[Collected data entries]
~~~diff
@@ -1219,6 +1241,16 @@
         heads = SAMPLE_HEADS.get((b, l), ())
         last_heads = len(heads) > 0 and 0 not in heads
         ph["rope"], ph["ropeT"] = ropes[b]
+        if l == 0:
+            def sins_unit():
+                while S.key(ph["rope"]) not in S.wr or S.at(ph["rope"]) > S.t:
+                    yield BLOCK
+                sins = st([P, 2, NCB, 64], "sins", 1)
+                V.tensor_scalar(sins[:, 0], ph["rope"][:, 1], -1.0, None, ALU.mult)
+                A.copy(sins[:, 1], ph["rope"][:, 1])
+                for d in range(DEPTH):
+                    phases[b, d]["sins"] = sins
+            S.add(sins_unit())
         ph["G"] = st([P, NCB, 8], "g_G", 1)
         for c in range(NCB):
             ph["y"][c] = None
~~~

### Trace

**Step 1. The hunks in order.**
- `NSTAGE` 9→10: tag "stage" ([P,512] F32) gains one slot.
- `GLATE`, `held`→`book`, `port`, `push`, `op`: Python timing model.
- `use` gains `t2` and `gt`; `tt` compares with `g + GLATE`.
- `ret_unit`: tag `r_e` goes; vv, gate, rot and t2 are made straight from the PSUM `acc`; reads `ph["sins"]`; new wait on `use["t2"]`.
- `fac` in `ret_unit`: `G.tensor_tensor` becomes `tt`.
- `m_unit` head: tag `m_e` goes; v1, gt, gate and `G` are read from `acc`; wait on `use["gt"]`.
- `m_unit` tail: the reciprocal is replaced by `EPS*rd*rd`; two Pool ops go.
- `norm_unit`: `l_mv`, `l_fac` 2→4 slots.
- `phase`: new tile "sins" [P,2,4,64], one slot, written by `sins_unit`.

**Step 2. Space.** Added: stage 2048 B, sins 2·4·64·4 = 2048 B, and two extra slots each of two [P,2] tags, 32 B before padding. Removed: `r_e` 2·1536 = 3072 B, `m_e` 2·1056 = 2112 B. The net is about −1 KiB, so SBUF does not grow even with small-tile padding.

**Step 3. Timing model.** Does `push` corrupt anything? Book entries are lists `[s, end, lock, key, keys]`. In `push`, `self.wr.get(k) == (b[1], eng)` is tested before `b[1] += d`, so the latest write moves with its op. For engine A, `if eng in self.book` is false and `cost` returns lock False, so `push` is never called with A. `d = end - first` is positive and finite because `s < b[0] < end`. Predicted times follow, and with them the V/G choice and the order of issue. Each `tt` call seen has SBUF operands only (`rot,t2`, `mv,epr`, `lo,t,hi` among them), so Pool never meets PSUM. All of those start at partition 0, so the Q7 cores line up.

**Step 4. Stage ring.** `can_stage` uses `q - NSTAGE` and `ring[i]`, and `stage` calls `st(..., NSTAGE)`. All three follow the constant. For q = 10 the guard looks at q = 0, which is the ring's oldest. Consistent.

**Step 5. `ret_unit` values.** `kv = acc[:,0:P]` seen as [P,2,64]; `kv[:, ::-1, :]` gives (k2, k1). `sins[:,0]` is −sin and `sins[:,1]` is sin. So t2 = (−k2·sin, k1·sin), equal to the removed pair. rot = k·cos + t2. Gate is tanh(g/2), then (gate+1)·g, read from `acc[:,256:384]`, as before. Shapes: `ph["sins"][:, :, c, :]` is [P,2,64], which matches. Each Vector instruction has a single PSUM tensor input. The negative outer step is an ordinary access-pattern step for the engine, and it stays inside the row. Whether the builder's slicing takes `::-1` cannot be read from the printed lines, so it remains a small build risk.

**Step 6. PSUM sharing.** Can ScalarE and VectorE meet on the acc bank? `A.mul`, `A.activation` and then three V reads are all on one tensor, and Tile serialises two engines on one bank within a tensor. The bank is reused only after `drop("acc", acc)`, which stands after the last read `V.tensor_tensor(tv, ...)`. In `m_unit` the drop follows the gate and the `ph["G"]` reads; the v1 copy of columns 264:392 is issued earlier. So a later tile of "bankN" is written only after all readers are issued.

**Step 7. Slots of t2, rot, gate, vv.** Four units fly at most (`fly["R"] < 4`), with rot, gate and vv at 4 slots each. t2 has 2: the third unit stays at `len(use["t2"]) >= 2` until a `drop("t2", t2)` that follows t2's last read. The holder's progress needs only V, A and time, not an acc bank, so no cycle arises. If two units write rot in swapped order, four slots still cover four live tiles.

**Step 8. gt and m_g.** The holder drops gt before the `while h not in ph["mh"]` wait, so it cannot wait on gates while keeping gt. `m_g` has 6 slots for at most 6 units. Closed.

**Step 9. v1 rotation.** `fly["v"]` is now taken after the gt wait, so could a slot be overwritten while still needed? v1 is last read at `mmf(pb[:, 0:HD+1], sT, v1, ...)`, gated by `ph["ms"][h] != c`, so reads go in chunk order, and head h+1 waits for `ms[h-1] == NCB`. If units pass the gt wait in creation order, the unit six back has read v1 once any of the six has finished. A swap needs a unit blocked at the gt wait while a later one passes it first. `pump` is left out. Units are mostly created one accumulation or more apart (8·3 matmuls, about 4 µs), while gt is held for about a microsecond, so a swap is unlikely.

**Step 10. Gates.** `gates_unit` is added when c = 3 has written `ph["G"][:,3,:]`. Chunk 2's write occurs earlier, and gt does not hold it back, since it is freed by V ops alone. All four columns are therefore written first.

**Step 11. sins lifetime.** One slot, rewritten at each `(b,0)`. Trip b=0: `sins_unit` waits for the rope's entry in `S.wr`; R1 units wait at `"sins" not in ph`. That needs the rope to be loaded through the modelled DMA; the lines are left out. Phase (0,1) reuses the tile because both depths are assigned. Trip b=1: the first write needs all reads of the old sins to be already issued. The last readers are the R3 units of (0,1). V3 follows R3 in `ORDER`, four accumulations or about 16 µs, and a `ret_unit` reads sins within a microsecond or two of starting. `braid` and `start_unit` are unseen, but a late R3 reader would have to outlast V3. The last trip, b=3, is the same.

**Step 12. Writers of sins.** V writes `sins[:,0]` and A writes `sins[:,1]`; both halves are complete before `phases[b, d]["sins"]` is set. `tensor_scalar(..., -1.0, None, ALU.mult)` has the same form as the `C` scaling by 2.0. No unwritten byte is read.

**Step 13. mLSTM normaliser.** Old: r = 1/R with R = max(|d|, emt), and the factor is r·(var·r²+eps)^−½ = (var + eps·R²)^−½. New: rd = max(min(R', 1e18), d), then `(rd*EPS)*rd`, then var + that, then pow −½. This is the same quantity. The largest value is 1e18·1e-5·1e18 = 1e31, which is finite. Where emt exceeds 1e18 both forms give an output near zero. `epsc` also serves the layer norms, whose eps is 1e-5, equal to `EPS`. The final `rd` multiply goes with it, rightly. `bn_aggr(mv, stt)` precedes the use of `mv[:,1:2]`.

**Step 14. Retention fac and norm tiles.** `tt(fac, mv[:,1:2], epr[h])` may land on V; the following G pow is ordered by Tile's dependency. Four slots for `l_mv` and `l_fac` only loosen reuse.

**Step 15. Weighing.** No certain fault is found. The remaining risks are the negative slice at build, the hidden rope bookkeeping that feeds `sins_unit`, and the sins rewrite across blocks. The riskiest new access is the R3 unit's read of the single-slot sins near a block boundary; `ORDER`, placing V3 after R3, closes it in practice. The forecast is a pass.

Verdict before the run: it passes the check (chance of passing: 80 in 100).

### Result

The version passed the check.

Exercise requirements -> What is wanted is an exact copy of the data.

Response ->
~~~diff
@@ -1219,6 +1241,16 @@
         heads = SAMPLE_HEADS.get((b, l), ())
         last_heads = len(heads) > 0 and 0 not in heads
         ph["rope"], ph["ropeT"] = ropes[b]
+        if l == 0:
+            def sins_unit():
+                while S.key(ph["rope"]) not in S.wr or S.at(ph["rope"]) > S.t:
+                    yield BLOCK
+                sins = st([P, 2, NCB, 64], "sins", 1)
+                V.tensor_scalar(sins[:, 0], ph["rope"][:, 1], -1.0, None, ALU.mult)
+                A.copy(sins[:, 1], ph["rope"][:, 1])
+                for d in range(DEPTH):
+                    phases[b, d]["sins"] = sins
+            S.add(sins_unit())
         ph["G"] = st([P, NCB, 8], "g_G", 1)
         for c in range(NCB):
             ph["y"][c] = None
~~~

### Trace

**Step 1. The hunks in order.**
- `NSTAGE` 9→10: tag "stage" ([P,512] F32) gains one slot.
- `GLATE`, `held`→`book`, `port`, `push`, `op`: Python timing model.
- `use` gains `t2` and `gt`; `tt` compares with `g + GLATE`.
- `ret_unit`: tag `r_e` goes; vv, gate, rot and t2 are made straight from the PSUM `acc`; reads `ph["sins"]`; new wait on `use["t2"]`.
- `fac` in `ret_unit`: `G.tensor_tensor` becomes `tt`.
- `m_unit` head: tag `m_e` goes; v1, gt, gate and `G` are read from `acc`; wait on `use["gt"]`.
- `m_unit` tail: the reciprocal is replaced by `EPS*rd*rd`; two Pool ops go.
- `norm_unit`: `l_mv`, `l_fac` 2→4 slots.
- `phase`: new tile "sins" [P,2,4,64], one slot, written by `sins_unit`.

**Step 2. Space.** Added: stage 2048 B, sins 2·4·64·4 = 2048 B, and two extra slots each of two [P,2] tags, 32 B before padding. Removed: `r_e` 2·1536 = 3072 B, `m_e` 2·1056 = 2112 B. The net is about −1 KiB, so SBUF does not grow even with small-tile padding.

**Step 3. Timing model.** Does `push` corrupt anything? Book entries are lists `[s, end, lock, key, keys]`. In `push`, `self.wr.get(k) == (b[1], eng)` is tested before `b[1] += d`, so the latest write moves with its op. For engine A, `if eng in self.book` is false and `cost` returns lock False, so `push` is never called with A. `d = end - first` is positive and finite because `s < b[0] < end`. Predicted times follow, and with them the V/G choice and the order of issue. Each `tt` call seen has SBUF operands only (`rot,t2`, `mv,epr`, `lo,t,hi` among them), so Pool never meets PSUM. All of those start at partition 0, so the Q7 cores line up.

**Step 4. Stage ring.** `can_stage` uses `q - NSTAGE` and `ring[i]`, and `stage` calls `st(..., NSTAGE)`. All three follow the constant. For q = 10 the guard looks at q = 0, which is the ring's oldest. Consistent.

**Step 5. `ret_unit` values.** `kv = acc[:,0:P]` seen as [P,2,64]; `kv[:, ::-1, :]` gives (k2, k1). `sins[:,0]` is −sin and `sins[:,1]` is sin. So t2 = (−k2·sin, k1·sin), equal to the removed pair. rot = k·cos + t2. Gate is tanh(g/2), then (gate+1)·g, read from `acc[:,256:384]`, as before. Shapes: `ph["sins"][:, :, c, :]` is [P,2,64], which matches. Each Vector instruction has a single PSUM tensor input. The negative outer step is an ordinary access-pattern step for the engine, and it stays inside the row. Whether the builder's slicing takes `::-1` cannot be read from the printed lines, so it remains a small build risk.

**Step 6. PSUM sharing.** Can ScalarE and VectorE meet on the acc bank? `A.mul`, `A.activation` and then three V reads are all on one tensor, and Tile serialises two engines on one bank within a tensor. The bank is reused only after `drop("acc", acc)`, which stands after the last read `V.tensor_tensor(tv, ...)`. In `m_unit` the drop follows the gate and the `ph["G"]` reads; the v1 copy of columns 264:392 is issued earlier. So a later tile of "bankN" is written only after all readers are issued.

**Step 7. Slots of t2, rot, gate, vv.** Four units fly at most (`fly["R"] < 4`), with rot, gate and vv at 4 slots each. t2 has 2: the third unit stays at `len(use["t2"]) >= 2` until a `drop("t2", t2)` that follows t2's last read. The holder's progress needs only V, A and time, not an acc bank, so no cycle arises. If two units write rot in swapped order, four slots still cover four live tiles.

**Step 8. gt and m_g.** The holder drops gt before the `while h not in ph["mh"]` wait, so it cannot wait on gates while keeping gt. `m_g` has 6 slots for at most 6 units. Closed.

**Step 9. v1 rotation.** `fly["v"]` is now taken after the gt wait, so could a slot be overwritten while still needed? v1 is last read at `mmf(pb[:, 0:HD+1], sT, v1, ...)`, gated by `ph["ms"][h] != c`, so reads go in chunk order, and head h+1 waits for `ms[h-1] == NCB`. If units pass the gt wait in creation order, the unit six back has read v1 once any of the six has finished. A swap needs a unit blocked at the gt wait while a later one passes it first. `pump` is left out. Units are mostly created one accumulation or more apart (8·3 matmuls, about 4 µs), while gt is held for about a microsecond, so a swap is unlikely.

**Step 10. Gates.** `gates_unit` is added when c = 3 has written `ph["G"][:,3,:]`. Chunk 2's write occurs earlier, and gt does not hold it back, since it is freed by V ops alone. All four columns are therefore written first.

**Step 11. sins lifetime.** One slot, rewritten at each `(b,0)`. Trip b=0: `sins_unit` waits for the rope's entry in `S.wr`; R1 units wait at `"sins" not in ph`. That needs the rope to be loaded through the modelled DMA; the lines are left out. Phase (0,1) reuses the tile because both depths are assigned. Trip b=1: the first write needs all reads of the old sins to be already issued. The last readers are the R3 units of (0,1). V3 follows R3 in `ORDER`, four accumulations or about 16 µs, and a `ret_unit` reads sins within a microsecond or two of starting. `braid` and `start_unit` are unseen, but a late R3 reader would have to outlast V3. The last trip, b=3, is the same.

**Step 12. Writers of sins.** V writes `sins[:,0]` and A writes `sins[:,1]`; both halves are complete before `phases[b, d]["sins"]` is set. `tensor_scalar(..., -1.0, None, ALU.mult)` has the same form as the `C` scaling by 2.0. No unwritten byte is read.

**Step 13. mLSTM normaliser.** Old: r = 1/R with R = max(|d|, emt), and the factor is r·(var·r²+eps)^−½ = (var + eps·R²)^−½. New: rd = max(min(R', 1e18), d), then `(rd*EPS)*rd`, then var + that, then pow −½. This is the same quantity. The largest value is 1e18·1e-5·1e18 = 1e31, which is finite. Where emt exceeds 1e18 both forms give an output near zero. `epsc` also serves the layer norms, whose eps is 1e-5, equal to `EPS`. The final `rd` multiply goes with it, rightly. `bn_aggr(mv, stt)` precedes the use of `mv[:,1:2]`.

**Step 14. Retention fac and norm tiles.** `tt(fac, mv[:,1:2], epr[h])` may land on V; the following G pow is ordered by Tile's dependency. Four slots for `l_mv` and `l_fac` only loosen reuse.

**Step 15. Weighing.** No certain fault is found. The remaining risks are the negative slice at build, the hidden rope bookkeeping that feeds `sins_unit`, and the sins rewrite across blocks. The riskiest new access is the R3 unit's read of the single-slot sins near a block boundary; `ORDER`, placing V3 after R3, closes it in practice. The forecast is a pass.

Verdict before the run: it passes the check (chance of passing: 80 in 100).

### Result

The version passed the check.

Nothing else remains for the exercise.